Only lines with the string "outside" should be returned from the data below.

- **SUPPLIED INFORMATION**:
=== Begin Enclosure ===
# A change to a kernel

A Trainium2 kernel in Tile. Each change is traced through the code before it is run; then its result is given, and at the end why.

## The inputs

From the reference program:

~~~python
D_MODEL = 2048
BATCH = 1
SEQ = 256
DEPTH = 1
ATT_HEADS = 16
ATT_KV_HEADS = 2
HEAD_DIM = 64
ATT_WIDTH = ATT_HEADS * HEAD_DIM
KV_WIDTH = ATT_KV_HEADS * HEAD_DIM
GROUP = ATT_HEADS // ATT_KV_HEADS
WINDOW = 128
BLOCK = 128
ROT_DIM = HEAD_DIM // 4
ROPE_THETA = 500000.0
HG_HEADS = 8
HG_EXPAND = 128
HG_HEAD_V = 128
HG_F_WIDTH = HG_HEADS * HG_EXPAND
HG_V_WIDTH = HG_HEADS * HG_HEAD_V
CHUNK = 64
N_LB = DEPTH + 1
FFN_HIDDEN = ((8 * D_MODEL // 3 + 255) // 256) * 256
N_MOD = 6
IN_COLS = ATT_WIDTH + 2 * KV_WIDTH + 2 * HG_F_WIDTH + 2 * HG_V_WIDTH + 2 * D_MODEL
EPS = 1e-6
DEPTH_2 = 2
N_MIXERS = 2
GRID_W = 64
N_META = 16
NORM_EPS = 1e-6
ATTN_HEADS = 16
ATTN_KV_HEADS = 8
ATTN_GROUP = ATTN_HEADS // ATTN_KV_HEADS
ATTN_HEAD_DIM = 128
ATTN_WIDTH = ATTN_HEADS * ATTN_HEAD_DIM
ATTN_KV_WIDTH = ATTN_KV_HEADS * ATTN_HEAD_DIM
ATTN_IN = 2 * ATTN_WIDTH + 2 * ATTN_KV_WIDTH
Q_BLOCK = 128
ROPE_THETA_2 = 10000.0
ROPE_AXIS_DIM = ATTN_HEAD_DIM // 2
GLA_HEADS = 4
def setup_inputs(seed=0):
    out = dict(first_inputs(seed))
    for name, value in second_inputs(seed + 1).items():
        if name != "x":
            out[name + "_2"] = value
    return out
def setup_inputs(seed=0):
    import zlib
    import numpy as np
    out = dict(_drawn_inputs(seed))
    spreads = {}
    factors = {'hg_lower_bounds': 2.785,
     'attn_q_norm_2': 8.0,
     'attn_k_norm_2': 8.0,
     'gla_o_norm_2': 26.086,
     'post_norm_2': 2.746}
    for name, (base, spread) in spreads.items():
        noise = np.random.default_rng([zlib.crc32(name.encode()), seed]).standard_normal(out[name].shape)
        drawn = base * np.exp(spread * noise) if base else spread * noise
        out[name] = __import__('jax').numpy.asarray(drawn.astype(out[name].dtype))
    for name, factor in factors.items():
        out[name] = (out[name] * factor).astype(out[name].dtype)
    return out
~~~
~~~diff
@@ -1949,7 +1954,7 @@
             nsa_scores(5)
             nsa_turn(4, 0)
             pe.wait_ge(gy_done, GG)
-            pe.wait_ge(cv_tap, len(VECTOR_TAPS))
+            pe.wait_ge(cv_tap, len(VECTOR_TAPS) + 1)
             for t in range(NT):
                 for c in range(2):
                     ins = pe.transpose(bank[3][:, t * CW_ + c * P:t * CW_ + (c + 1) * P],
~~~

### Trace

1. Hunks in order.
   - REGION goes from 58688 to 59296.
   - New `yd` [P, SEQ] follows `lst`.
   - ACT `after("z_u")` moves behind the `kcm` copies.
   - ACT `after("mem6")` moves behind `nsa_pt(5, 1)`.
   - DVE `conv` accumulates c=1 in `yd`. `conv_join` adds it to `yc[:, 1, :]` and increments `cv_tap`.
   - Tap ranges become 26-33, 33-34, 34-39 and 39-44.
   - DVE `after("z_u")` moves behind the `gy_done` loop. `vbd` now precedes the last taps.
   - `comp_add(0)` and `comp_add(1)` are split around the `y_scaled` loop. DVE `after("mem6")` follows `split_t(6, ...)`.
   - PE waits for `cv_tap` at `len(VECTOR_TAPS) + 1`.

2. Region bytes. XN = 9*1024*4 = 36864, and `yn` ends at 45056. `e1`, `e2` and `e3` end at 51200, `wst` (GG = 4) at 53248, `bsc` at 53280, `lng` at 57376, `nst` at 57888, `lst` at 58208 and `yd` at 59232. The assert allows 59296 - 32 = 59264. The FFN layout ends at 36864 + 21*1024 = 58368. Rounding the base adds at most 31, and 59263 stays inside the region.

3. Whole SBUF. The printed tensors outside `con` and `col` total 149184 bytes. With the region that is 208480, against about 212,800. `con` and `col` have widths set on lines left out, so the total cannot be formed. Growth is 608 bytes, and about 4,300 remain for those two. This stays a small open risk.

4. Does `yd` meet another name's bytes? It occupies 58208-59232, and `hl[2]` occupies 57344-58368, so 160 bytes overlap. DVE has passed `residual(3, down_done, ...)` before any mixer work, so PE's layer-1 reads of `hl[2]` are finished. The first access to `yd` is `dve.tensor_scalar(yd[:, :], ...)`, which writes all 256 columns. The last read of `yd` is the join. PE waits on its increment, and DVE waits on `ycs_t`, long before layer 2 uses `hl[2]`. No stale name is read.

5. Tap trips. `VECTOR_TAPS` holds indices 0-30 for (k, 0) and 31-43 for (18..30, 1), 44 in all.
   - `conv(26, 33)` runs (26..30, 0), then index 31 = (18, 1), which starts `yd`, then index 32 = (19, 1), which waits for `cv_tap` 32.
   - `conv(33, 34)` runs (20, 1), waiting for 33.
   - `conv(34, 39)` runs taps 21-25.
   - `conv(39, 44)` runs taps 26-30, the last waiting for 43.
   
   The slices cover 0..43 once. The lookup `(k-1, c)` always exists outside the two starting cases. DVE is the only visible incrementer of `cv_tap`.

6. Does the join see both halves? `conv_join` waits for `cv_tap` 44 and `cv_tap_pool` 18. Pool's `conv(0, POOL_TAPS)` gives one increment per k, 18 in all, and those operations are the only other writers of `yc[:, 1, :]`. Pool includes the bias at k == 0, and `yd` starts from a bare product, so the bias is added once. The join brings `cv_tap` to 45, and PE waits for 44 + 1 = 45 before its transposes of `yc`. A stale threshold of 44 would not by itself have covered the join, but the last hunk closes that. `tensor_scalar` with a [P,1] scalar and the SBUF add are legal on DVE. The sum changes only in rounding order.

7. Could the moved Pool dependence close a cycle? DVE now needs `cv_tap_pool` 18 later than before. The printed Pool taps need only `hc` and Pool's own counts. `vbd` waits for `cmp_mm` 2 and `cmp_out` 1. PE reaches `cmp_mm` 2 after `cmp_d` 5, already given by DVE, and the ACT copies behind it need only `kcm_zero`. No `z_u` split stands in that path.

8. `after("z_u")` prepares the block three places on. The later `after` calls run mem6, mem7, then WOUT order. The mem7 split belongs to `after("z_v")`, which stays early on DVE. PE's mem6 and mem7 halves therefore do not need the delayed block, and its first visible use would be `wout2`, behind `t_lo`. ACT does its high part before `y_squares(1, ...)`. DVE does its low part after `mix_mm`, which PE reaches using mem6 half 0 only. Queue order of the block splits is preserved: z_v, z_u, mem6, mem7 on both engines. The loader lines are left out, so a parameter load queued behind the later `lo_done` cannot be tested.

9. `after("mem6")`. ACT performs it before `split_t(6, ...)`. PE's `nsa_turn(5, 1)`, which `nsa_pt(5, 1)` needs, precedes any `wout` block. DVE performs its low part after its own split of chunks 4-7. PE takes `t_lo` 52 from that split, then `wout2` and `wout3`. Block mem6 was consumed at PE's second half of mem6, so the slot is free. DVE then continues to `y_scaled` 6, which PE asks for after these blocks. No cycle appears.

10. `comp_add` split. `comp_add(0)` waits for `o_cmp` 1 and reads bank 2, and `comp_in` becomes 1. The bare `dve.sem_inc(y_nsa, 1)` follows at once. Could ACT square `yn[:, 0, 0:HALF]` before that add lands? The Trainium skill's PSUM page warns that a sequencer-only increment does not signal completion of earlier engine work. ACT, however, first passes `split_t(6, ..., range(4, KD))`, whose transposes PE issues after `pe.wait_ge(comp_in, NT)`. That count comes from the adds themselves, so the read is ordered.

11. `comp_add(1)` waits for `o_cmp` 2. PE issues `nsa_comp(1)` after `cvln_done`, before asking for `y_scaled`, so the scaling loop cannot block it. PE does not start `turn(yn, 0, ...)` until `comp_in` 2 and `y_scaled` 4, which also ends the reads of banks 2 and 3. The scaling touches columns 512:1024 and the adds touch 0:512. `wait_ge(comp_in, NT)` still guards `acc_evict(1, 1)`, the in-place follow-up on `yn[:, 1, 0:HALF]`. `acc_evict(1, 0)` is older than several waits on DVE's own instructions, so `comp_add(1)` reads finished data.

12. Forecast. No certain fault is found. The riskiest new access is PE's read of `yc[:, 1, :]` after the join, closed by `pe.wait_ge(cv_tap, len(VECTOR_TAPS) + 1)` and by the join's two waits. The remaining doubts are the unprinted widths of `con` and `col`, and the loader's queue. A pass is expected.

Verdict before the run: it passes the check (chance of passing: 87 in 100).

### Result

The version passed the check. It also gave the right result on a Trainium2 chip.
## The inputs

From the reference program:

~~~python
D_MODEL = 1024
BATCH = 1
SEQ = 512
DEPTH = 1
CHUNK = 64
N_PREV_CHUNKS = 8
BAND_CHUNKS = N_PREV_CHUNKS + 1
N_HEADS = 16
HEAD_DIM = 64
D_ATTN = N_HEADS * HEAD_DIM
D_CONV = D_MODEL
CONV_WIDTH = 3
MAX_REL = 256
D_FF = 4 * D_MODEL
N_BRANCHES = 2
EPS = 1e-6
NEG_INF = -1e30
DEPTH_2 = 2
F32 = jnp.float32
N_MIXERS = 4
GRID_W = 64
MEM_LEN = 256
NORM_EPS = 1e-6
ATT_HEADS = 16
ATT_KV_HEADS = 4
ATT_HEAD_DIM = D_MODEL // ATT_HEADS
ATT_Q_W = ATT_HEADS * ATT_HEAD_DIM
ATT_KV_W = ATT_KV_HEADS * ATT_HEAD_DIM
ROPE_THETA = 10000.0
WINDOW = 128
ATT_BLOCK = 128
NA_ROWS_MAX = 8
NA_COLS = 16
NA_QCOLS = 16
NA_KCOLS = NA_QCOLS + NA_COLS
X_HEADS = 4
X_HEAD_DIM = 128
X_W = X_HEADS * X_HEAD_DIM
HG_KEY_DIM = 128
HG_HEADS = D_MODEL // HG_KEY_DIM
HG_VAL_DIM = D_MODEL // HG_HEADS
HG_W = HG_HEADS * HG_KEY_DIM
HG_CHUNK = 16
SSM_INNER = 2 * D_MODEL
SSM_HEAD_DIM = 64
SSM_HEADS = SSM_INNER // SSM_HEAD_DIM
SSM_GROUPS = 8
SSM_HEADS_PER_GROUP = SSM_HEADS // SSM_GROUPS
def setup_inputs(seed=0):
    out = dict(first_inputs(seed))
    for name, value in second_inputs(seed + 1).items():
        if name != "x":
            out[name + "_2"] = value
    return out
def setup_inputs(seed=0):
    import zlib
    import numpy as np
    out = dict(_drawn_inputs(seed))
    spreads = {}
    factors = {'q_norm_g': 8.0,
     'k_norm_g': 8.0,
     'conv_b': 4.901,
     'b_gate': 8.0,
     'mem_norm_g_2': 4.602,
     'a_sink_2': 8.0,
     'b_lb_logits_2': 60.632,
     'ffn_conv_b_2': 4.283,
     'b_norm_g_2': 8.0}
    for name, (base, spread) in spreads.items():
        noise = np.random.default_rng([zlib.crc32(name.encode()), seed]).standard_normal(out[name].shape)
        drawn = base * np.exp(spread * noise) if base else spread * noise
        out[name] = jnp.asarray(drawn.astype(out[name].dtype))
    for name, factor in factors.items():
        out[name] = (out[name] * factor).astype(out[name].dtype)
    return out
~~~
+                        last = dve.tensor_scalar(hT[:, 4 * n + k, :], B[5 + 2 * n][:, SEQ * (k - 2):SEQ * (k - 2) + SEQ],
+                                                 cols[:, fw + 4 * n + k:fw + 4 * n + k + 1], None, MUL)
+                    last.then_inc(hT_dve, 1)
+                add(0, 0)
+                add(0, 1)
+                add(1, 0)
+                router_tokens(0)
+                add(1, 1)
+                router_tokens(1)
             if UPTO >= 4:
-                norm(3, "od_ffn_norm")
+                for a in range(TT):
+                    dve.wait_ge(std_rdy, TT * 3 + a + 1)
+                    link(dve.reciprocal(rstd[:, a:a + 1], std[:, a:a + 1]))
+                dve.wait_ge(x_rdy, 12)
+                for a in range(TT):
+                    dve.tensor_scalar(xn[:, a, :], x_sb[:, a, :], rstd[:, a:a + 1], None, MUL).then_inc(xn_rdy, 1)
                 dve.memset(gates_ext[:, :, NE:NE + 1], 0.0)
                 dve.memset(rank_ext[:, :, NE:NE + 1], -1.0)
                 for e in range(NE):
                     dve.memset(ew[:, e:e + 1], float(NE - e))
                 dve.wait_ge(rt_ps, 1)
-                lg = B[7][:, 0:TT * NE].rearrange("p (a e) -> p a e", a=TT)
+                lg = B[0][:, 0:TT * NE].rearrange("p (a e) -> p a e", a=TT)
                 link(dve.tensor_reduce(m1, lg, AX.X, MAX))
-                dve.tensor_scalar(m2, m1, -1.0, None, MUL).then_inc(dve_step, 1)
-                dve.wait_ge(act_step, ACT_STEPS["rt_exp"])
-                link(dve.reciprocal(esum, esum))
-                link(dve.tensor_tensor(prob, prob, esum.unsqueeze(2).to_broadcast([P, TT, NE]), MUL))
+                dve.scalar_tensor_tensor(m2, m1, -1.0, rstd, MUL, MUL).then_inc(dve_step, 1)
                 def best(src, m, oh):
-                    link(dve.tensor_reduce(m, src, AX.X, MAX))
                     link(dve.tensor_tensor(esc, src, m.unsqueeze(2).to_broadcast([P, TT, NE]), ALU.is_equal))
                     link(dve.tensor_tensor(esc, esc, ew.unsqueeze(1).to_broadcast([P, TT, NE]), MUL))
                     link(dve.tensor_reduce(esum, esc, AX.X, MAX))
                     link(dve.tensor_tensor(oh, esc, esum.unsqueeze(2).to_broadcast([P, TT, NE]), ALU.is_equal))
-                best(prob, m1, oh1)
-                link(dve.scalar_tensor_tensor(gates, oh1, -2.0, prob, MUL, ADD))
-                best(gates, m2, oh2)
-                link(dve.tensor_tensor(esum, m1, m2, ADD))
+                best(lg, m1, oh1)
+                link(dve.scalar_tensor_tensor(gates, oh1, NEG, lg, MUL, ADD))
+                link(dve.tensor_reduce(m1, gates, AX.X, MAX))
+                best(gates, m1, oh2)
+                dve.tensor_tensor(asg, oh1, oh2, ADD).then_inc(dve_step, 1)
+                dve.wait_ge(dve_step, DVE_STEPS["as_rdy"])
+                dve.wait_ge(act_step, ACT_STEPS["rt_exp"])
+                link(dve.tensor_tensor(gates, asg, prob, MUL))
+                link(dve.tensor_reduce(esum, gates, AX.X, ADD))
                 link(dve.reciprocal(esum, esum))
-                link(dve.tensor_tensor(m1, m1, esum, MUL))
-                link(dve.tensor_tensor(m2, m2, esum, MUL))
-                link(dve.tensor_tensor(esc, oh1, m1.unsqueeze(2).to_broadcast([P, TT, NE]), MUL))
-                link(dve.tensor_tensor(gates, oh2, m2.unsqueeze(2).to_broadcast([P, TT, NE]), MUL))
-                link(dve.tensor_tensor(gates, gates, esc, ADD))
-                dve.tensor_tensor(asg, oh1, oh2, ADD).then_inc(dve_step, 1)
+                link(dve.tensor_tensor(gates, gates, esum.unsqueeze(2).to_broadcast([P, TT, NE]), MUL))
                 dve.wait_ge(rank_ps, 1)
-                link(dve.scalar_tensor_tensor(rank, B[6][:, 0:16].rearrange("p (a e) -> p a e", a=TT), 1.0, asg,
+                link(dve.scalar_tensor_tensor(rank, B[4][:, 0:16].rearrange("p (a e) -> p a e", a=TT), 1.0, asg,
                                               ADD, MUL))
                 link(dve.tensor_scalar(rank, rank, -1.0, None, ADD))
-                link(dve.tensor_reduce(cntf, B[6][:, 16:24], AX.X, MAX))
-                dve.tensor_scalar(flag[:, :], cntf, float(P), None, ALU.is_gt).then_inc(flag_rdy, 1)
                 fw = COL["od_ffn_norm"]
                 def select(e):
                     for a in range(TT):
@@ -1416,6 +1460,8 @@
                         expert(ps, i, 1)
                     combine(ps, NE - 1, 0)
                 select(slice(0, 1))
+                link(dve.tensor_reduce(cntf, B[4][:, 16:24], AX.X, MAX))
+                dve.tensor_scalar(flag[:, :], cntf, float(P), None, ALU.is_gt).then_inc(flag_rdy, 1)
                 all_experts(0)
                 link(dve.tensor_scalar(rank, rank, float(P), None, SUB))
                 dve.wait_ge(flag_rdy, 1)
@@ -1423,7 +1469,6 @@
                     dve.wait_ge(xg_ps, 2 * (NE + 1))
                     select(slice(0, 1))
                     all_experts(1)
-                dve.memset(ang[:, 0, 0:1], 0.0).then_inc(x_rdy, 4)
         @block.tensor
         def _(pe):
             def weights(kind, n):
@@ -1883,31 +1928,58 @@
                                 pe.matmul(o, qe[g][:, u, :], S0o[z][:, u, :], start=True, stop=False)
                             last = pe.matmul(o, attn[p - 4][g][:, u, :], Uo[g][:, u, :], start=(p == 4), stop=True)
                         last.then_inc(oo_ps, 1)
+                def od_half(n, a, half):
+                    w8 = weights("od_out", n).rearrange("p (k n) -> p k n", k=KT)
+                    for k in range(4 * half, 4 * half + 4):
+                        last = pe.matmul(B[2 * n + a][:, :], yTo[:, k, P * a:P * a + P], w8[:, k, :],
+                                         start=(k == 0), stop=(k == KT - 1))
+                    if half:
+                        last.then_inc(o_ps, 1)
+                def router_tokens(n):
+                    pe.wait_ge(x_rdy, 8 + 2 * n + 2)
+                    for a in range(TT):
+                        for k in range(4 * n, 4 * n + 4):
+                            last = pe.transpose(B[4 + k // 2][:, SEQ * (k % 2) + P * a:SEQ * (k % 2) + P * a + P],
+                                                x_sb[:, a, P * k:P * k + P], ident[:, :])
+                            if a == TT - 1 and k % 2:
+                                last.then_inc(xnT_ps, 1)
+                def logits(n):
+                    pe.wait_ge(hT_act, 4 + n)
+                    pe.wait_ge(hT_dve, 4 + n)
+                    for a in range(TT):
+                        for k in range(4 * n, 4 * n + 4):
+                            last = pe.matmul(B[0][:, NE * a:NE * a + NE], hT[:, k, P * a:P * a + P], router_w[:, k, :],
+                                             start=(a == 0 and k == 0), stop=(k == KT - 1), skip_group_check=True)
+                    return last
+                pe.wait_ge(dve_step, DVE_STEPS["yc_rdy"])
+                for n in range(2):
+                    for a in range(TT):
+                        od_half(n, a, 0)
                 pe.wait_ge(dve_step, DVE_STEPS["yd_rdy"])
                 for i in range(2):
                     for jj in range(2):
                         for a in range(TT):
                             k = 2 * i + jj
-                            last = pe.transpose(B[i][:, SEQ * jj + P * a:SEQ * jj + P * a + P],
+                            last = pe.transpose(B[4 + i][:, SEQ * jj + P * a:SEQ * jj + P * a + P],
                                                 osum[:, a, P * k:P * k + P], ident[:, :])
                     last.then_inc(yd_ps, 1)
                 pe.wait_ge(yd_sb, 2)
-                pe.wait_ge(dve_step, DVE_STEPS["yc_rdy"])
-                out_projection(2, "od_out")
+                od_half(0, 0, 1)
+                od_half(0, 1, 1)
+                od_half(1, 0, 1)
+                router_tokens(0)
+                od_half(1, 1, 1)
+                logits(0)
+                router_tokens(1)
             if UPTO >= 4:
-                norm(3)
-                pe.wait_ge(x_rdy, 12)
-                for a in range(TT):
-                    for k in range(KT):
=== End Enclosure ===
- **OUTPUT FOR THIS EXERCISE**:
3. Whole SBUF. The printed tensors outside `con` and `col` total 149184 bytes. With the region that is 208480, against about 212,800. `con` and `col` have widths set on lines left out, so the total cannot be formed. Growth is 608 bytes, and about 4,300 remain for those two. This stays a small open risk.
   The slices cover 0..43 once. The lookup `(k-1, c)` always exists outside the two starting cases. DVE is the only visible incrementer of `cv_tap`.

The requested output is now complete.